● **PROBLEM STATEMENT**: Only some lines are wanted. Transcribe, exactly, the lines below from the line with "each first half." up to and including the line with "4. Operands. The".

--- RECORD EXCERPTS ---

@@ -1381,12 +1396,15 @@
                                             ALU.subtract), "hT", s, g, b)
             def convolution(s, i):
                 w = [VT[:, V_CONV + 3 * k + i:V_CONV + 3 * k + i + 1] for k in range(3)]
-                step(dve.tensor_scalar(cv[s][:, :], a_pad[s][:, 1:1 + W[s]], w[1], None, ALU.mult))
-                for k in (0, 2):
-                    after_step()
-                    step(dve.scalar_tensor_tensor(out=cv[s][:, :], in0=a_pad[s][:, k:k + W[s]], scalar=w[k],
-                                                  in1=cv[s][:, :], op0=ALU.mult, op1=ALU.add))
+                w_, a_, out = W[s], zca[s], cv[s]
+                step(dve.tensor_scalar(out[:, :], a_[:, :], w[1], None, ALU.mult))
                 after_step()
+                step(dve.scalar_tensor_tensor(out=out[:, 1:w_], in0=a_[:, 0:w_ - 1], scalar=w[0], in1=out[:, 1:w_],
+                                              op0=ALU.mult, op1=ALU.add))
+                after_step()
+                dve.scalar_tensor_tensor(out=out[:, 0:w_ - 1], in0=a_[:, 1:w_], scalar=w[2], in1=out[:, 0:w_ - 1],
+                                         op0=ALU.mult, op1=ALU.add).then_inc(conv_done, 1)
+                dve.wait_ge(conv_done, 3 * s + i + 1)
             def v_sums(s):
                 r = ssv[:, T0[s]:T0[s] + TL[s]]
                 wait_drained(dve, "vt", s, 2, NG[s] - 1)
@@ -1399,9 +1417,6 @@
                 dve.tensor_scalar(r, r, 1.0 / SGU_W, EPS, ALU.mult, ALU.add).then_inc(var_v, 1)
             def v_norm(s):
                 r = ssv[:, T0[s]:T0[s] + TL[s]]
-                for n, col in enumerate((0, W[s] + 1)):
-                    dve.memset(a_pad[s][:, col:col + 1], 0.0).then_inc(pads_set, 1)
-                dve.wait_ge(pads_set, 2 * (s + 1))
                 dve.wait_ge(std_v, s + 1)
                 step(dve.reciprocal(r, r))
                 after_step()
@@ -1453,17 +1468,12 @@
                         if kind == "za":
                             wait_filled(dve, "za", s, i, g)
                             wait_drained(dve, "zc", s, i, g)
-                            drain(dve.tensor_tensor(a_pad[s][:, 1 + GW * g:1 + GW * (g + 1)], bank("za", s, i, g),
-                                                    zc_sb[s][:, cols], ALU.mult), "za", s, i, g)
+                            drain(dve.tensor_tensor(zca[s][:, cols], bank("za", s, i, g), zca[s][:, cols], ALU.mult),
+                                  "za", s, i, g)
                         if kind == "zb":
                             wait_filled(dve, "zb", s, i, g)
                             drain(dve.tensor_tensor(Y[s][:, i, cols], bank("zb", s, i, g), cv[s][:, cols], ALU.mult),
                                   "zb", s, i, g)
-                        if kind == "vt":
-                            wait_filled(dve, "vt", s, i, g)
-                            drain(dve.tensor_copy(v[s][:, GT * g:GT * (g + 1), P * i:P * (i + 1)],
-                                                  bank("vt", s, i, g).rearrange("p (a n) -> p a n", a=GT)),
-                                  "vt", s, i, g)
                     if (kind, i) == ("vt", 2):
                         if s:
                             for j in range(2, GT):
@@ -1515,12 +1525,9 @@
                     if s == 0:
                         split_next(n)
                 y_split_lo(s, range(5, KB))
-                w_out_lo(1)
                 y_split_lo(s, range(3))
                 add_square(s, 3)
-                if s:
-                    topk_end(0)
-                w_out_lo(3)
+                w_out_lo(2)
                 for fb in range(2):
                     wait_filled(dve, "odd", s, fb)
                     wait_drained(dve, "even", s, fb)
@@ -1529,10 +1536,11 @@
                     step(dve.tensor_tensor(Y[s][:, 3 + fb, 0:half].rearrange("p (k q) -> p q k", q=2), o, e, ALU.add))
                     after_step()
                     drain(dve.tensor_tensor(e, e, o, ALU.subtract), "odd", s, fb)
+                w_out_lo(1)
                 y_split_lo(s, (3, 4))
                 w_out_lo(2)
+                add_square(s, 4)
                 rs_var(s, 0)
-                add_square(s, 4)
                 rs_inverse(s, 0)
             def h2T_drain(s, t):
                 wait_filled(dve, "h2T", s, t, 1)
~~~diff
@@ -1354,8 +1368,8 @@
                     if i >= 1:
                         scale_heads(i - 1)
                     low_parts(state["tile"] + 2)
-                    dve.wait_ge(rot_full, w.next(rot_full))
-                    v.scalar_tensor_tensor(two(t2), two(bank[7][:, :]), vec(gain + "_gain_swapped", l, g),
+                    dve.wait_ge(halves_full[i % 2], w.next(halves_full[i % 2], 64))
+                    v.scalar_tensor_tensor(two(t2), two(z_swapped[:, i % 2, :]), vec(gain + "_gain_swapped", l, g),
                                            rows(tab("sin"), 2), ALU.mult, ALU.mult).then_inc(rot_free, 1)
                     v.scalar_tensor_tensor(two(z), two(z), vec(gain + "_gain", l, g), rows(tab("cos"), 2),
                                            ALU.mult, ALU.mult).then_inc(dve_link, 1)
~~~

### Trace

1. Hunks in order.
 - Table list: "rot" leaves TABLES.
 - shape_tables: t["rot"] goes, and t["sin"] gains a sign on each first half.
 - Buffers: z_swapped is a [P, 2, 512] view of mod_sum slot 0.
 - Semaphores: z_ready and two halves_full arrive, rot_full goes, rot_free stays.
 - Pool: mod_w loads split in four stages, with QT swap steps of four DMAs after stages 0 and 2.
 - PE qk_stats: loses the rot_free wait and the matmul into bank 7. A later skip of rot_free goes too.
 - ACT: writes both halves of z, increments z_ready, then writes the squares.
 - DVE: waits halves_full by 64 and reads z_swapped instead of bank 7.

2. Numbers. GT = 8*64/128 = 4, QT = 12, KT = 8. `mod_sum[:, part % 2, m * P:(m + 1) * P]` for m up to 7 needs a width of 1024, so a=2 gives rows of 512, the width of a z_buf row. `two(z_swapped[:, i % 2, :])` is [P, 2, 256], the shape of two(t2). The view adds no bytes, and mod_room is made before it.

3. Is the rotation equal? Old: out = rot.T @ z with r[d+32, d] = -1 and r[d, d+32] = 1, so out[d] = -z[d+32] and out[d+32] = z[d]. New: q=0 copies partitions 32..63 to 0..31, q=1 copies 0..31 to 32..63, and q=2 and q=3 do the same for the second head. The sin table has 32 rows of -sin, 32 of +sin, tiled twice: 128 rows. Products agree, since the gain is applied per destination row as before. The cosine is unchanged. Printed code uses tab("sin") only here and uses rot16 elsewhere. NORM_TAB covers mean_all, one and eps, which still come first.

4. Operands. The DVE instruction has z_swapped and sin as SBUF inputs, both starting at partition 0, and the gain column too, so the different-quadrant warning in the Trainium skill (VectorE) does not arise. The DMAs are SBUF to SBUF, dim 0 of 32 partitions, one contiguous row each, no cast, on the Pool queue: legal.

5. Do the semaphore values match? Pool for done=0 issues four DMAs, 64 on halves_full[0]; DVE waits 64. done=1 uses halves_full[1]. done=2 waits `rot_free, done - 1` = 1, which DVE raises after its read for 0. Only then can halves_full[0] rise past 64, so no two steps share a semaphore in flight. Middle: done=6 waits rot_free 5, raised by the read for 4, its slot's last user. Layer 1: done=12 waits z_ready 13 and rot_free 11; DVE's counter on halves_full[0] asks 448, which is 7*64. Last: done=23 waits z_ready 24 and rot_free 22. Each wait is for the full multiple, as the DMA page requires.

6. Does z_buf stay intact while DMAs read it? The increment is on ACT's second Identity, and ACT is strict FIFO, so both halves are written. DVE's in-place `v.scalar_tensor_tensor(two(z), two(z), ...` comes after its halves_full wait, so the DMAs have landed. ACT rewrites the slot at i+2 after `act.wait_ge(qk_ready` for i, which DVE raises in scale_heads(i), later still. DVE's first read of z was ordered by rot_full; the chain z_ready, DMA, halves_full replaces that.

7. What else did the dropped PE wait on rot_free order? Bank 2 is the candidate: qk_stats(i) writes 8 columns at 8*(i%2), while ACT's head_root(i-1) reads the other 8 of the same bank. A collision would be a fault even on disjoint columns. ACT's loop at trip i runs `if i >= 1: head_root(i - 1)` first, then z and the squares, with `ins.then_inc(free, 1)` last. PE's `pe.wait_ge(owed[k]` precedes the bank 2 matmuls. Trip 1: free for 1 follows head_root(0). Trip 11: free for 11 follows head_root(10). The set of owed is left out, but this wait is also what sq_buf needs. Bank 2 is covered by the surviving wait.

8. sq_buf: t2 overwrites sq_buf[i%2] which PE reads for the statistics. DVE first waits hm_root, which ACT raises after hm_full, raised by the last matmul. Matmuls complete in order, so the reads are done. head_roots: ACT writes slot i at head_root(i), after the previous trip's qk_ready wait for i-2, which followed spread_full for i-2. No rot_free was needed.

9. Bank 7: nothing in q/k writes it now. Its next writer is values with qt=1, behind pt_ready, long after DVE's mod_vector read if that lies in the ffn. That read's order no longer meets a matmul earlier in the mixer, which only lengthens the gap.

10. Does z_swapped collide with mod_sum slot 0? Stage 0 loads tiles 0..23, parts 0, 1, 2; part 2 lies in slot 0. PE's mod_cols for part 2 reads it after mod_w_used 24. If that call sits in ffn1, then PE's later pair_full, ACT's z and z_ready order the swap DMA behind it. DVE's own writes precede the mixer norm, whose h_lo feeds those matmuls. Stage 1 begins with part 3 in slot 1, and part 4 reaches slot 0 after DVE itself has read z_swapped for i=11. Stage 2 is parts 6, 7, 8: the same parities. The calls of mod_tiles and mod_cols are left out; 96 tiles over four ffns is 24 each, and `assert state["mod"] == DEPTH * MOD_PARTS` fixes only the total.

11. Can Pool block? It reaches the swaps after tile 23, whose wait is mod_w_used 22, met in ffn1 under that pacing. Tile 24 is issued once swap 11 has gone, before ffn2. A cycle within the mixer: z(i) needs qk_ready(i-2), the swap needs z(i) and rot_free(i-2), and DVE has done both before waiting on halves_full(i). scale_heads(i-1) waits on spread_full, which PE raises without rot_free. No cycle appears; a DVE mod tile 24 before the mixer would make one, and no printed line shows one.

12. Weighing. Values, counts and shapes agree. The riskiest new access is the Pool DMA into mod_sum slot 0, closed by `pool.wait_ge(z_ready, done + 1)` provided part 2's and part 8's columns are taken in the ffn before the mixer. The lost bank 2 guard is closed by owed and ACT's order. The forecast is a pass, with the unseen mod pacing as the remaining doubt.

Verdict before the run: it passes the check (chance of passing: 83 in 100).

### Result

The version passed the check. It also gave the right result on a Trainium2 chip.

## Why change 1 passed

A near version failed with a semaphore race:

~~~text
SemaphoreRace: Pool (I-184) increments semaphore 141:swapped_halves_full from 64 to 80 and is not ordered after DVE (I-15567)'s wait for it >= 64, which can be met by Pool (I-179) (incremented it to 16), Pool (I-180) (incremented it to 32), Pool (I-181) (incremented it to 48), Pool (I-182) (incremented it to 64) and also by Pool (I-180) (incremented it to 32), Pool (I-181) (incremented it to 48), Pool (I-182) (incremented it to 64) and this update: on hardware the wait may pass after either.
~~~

---

● **RESULT FOR THIS TASK**:
 - shape_tables: t["rot"] goes, and t["sin"] gains a sign on each first half.
 - Buffers: z_swapped is a [P, 2, 512] view of mod_sum slot 0.
 - Semaphores: z_ready and two halves_full arrive, rot_full goes, rot_free stays.
 - Pool: mod_w loads split in four stages, with QT swap steps of four DMAs after stages 0 and 2.
 - PE qk_stats: loses the rot_free wait and the matmul into bank 7. A later skip of rot_free goes too.
 - ACT: writes both halves of z, increments z_ready, then writes the squares.
 - DVE: waits halves_full by 64 and reads z_swapped instead of bank 7.

2. Numbers. GT = 8*64/128 = 4, QT = 12, KT = 8. `mod_sum[:, part % 2, m * P:(m + 1) * P]` for m up to 7 needs a width of 1024, so a=2 gives rows of 512, the width of a z_buf row. `two(z_swapped[:, i % 2, :])` is [P, 2, 256], the shape of two(t2). The view adds no bytes, and mod_room is made before it.

3. Is the rotation equal? Old: out = rot.T @ z with r[d+32, d] = -1 and r[d, d+32] = 1, so out[d] = -z[d+32] and out[d+32] = z[d]. New: q=0 copies partitions 32..63 to 0..31, q=1 copies 0..31 to 32..63, and q=2 and q=3 do the same for the second head. The sin table has 32 rows of -sin, 32 of +sin, tiled twice: 128 rows. Products agree, since the gain is applied per destination row as before. The cosine is unchanged. Printed code uses tab("sin") only here and uses rot16 elsewhere. NORM_TAB covers mean_all, one and eps, which still come first.

4. Operands. The DVE instruction has z_swapped and sin as SBUF inputs, both starting at partition 0, and the gain column too, so the different-quadrant warning in the Trainium skill (VectorE) does not arise. The DMAs are SBUF to SBUF, dim 0 of 32 partitions, one contiguous row each, no cast, on the Pool queue: legal.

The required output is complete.